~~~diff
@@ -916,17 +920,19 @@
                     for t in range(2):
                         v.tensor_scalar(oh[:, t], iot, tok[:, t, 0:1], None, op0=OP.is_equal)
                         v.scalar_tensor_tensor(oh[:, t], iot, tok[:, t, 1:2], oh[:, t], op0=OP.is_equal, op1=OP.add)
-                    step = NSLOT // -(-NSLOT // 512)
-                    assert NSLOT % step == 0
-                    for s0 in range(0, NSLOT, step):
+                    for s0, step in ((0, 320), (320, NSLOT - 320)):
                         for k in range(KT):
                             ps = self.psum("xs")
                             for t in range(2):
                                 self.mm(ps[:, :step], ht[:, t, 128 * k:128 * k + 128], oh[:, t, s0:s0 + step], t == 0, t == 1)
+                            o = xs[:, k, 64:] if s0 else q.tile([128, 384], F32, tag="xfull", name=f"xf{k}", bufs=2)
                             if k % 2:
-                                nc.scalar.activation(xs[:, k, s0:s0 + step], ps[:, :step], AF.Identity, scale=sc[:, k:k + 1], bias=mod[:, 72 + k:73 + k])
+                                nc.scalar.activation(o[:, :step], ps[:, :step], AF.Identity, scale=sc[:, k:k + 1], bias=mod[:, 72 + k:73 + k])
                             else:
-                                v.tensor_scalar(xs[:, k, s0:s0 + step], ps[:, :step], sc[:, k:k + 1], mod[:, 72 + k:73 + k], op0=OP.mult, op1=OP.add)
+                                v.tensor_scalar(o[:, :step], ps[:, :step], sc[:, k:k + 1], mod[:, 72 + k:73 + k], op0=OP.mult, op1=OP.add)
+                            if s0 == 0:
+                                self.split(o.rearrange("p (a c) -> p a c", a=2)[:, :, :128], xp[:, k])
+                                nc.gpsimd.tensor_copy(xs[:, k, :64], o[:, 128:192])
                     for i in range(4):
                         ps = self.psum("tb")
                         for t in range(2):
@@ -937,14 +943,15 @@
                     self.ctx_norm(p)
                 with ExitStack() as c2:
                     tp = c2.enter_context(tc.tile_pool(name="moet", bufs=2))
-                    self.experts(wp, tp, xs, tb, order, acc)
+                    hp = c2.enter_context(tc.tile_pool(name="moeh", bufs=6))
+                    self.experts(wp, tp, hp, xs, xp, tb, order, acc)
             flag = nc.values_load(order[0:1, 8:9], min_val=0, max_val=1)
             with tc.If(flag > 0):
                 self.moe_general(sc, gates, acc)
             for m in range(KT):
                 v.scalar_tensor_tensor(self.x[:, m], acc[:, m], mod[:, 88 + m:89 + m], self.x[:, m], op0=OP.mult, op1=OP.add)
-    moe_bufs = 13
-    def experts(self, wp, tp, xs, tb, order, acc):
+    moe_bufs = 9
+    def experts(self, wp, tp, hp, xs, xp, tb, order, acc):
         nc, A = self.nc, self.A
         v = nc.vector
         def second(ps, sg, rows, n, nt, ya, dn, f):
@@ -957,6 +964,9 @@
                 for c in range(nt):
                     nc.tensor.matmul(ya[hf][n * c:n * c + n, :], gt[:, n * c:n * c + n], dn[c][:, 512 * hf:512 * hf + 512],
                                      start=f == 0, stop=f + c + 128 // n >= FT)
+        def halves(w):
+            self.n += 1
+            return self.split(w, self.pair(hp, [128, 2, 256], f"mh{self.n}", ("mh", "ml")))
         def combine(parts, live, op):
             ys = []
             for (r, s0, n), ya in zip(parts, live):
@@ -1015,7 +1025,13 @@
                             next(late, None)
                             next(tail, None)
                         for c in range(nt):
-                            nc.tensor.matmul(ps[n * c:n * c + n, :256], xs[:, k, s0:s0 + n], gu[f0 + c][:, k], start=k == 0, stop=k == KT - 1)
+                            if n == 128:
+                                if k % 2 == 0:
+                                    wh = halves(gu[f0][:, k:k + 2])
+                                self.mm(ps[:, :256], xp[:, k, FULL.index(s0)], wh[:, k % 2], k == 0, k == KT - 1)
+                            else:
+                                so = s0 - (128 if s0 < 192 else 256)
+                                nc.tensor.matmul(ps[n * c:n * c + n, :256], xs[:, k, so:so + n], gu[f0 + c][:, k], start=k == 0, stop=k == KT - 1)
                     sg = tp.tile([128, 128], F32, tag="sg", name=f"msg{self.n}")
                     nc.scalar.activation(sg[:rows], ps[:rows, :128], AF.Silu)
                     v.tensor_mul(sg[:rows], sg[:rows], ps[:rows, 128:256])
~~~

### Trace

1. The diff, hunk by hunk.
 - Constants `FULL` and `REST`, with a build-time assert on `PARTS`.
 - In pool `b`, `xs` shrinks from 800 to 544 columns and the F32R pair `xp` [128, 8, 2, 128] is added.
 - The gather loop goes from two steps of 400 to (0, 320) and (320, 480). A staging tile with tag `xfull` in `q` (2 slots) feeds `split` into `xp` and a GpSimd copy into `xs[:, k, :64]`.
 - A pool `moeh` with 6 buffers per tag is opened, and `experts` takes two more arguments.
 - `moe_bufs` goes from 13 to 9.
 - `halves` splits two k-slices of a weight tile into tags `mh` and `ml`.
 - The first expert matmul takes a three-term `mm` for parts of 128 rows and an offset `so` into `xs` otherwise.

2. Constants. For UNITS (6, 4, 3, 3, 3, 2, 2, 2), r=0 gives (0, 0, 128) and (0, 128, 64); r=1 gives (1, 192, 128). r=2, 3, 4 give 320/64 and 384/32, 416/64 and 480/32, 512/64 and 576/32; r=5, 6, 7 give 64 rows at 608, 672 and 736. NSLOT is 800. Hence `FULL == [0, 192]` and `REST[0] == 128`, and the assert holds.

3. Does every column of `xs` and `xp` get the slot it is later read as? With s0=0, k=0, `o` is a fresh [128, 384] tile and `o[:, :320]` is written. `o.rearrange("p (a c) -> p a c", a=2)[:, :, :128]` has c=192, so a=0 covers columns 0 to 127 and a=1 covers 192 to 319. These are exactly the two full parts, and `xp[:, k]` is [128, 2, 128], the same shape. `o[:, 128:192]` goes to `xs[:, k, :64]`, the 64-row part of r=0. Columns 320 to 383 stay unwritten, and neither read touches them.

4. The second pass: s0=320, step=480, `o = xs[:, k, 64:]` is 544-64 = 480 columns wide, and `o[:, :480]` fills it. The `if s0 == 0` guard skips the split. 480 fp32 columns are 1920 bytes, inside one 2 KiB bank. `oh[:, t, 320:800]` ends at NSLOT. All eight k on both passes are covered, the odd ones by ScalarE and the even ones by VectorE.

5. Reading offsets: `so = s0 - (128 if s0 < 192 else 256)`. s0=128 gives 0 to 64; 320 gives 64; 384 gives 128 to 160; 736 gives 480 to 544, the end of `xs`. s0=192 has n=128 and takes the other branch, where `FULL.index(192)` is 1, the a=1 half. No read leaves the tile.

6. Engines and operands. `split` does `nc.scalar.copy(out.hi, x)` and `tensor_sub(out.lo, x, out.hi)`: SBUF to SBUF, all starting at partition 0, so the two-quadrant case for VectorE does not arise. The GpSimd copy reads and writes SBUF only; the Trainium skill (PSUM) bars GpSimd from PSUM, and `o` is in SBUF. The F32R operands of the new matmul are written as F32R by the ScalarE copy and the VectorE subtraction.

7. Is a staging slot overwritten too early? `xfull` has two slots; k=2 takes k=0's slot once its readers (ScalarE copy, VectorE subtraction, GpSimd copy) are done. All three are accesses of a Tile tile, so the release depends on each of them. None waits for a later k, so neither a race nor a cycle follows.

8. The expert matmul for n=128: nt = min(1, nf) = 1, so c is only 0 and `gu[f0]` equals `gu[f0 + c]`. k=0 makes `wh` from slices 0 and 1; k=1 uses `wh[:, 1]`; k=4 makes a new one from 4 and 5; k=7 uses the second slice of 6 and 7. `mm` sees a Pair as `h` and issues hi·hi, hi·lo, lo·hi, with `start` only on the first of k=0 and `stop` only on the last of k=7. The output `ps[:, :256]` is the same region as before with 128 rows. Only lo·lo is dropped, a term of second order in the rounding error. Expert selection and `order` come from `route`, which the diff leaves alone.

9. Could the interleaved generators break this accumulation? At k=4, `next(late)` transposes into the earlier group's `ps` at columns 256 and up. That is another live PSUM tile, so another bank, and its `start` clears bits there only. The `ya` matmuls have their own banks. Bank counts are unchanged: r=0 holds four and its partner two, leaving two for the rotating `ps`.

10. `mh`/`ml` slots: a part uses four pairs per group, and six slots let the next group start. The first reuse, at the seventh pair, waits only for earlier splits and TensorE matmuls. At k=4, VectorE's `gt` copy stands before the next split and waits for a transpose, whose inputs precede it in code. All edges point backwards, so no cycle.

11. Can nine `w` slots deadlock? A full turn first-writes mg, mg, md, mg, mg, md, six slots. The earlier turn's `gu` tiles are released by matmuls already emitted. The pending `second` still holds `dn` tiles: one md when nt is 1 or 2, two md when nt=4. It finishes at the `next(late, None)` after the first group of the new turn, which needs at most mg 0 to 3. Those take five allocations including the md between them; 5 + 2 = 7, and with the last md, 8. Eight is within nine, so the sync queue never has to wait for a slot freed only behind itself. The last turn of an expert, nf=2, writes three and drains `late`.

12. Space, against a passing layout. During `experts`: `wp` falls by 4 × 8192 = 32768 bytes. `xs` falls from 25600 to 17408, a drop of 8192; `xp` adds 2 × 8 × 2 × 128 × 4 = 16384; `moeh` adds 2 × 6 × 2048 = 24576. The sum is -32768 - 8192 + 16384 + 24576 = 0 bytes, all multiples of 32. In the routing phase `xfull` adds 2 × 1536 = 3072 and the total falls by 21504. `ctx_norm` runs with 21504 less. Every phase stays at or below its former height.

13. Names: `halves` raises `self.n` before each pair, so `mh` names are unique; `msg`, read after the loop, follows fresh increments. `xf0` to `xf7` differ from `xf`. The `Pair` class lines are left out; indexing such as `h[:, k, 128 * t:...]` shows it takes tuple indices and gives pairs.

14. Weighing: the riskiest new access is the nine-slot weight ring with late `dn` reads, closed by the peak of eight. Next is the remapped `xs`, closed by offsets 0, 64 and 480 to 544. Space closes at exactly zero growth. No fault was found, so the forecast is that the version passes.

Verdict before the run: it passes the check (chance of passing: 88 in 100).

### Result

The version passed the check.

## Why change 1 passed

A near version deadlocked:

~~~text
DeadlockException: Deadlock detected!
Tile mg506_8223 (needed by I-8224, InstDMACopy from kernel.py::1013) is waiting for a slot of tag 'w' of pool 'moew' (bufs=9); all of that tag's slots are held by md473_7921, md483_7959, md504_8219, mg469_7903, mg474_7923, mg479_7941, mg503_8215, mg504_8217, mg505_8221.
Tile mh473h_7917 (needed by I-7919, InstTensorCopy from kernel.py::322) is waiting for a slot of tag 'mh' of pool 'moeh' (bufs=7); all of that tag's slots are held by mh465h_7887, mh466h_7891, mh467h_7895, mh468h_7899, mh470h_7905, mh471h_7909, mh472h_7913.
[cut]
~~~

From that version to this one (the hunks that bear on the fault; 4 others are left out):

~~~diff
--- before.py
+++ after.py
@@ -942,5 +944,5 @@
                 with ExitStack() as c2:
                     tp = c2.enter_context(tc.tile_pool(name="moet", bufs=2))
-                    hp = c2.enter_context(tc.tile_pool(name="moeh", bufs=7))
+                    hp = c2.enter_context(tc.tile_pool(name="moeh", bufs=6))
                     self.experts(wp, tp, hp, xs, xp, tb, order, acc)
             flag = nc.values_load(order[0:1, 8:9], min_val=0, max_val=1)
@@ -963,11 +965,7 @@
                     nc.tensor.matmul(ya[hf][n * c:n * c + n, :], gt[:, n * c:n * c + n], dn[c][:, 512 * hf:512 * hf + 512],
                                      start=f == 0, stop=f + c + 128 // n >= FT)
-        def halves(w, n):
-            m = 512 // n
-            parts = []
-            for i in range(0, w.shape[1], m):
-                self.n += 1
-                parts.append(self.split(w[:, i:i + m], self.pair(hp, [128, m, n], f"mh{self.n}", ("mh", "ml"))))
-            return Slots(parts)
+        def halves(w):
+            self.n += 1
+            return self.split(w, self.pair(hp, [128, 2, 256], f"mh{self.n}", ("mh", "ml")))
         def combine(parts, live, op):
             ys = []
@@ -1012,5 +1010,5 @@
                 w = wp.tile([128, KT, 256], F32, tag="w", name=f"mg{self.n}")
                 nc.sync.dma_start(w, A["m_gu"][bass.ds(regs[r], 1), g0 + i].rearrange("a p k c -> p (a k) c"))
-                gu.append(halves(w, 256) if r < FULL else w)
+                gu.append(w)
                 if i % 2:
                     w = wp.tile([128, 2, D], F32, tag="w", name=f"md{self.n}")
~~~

Work to complete. Nothing but a number should be given: the count of lines above in which the word "weight" occurs.

Output of the exercise. 2